#### Extracted material

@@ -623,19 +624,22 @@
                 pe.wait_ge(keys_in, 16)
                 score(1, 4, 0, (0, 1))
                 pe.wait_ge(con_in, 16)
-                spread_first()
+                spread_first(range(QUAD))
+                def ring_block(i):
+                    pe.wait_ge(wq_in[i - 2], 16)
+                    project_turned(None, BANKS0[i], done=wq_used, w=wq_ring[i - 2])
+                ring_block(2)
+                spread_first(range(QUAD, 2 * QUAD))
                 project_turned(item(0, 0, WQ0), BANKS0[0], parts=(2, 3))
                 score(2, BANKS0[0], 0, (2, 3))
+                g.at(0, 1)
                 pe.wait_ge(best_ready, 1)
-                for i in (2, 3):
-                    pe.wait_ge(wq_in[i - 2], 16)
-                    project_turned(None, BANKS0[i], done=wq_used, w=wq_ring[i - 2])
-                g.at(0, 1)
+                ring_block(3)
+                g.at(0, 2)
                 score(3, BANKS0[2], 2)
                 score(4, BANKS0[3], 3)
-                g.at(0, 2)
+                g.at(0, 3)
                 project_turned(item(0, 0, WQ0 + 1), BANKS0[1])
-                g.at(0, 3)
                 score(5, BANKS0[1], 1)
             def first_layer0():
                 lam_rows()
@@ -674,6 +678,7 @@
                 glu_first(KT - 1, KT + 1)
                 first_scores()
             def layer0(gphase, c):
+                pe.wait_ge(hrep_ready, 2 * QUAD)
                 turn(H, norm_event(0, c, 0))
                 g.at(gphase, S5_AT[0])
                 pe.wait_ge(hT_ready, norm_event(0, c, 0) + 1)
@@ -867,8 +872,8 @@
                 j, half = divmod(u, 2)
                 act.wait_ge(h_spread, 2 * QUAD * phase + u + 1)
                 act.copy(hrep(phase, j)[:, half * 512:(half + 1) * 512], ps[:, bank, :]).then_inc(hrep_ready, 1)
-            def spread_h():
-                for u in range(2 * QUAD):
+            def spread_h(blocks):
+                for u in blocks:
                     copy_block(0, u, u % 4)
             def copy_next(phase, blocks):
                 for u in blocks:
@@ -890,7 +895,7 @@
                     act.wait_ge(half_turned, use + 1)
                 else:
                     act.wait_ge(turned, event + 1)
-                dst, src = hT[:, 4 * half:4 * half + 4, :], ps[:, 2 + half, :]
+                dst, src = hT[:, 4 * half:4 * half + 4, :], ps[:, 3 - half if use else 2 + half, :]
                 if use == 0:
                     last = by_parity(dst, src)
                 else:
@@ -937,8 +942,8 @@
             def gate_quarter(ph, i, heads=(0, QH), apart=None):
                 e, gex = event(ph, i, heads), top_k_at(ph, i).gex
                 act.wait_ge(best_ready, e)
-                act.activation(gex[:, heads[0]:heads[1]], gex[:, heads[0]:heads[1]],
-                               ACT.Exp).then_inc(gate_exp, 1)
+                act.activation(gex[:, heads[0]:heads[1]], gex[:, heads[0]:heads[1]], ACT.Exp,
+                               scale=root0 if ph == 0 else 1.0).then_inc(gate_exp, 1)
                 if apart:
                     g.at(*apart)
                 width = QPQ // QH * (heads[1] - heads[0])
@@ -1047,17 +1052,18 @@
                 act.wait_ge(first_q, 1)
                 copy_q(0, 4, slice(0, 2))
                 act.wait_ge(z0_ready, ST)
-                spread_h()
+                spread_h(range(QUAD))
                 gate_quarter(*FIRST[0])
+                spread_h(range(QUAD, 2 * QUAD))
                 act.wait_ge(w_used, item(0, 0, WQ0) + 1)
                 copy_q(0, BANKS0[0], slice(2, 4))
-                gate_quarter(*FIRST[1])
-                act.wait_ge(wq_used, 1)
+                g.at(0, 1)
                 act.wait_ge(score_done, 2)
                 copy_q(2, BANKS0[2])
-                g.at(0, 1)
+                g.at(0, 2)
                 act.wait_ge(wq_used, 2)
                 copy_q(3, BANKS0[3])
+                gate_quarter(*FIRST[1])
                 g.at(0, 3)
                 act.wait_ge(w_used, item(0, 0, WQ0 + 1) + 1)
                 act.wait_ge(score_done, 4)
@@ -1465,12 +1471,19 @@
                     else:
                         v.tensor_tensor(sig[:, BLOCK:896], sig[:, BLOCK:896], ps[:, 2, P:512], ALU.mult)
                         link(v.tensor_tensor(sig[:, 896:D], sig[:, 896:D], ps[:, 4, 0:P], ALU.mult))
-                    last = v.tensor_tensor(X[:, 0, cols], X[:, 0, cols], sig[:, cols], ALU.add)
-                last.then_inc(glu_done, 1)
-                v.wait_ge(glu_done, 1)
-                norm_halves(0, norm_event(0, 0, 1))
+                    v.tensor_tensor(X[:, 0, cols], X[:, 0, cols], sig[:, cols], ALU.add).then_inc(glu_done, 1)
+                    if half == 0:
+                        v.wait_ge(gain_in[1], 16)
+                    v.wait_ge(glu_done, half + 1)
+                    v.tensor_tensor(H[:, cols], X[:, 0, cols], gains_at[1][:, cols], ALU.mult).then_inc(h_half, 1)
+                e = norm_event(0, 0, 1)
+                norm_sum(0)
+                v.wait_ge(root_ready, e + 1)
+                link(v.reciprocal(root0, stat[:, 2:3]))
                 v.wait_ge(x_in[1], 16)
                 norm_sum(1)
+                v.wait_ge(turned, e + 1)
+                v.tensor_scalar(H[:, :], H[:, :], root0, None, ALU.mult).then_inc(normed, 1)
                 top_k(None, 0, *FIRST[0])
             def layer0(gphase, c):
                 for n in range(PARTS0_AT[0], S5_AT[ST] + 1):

########

Exercise: Output the data exactly, from the first line through the line that holds "act.wait_ge(h_spread, 2 *", so that no later line appears.

Answer area:
@@ -623,19 +624,22 @@
                 pe.wait_ge(keys_in, 16)
                 score(1, 4, 0, (0, 1))
                 pe.wait_ge(con_in, 16)
-                spread_first()
+                spread_first(range(QUAD))
+                def ring_block(i):
+                    pe.wait_ge(wq_in[i - 2], 16)
+                    project_turned(None, BANKS0[i], done=wq_used, w=wq_ring[i - 2])
+                ring_block(2)
+                spread_first(range(QUAD, 2 * QUAD))
                 project_turned(item(0, 0, WQ0), BANKS0[0], parts=(2, 3))
                 score(2, BANKS0[0], 0, (2, 3))
+                g.at(0, 1)
                 pe.wait_ge(best_ready, 1)
-                for i in (2, 3):
-                    pe.wait_ge(wq_in[i - 2], 16)
-                    project_turned(None, BANKS0[i], done=wq_used, w=wq_ring[i - 2])
-                g.at(0, 1)
+                ring_block(3)
+                g.at(0, 2)
                 score(3, BANKS0[2], 2)
                 score(4, BANKS0[3], 3)
-                g.at(0, 2)
+                g.at(0, 3)
                 project_turned(item(0, 0, WQ0 + 1), BANKS0[1])
-                g.at(0, 3)
                 score(5, BANKS0[1], 1)
             def first_layer0():
                 lam_rows()
@@ -674,6 +678,7 @@
                 glu_first(KT - 1, KT + 1)
                 first_scores()
             def layer0(gphase, c):
+                pe.wait_ge(hrep_ready, 2 * QUAD)
                 turn(H, norm_event(0, c, 0))
                 g.at(gphase, S5_AT[0])
                 pe.wait_ge(hT_ready, norm_event(0, c, 0) + 1)
@@ -867,8 +872,8 @@
                 j, half = divmod(u, 2)
                 act.wait_ge(h_spread, 2 * QUAD * phase + u + 1)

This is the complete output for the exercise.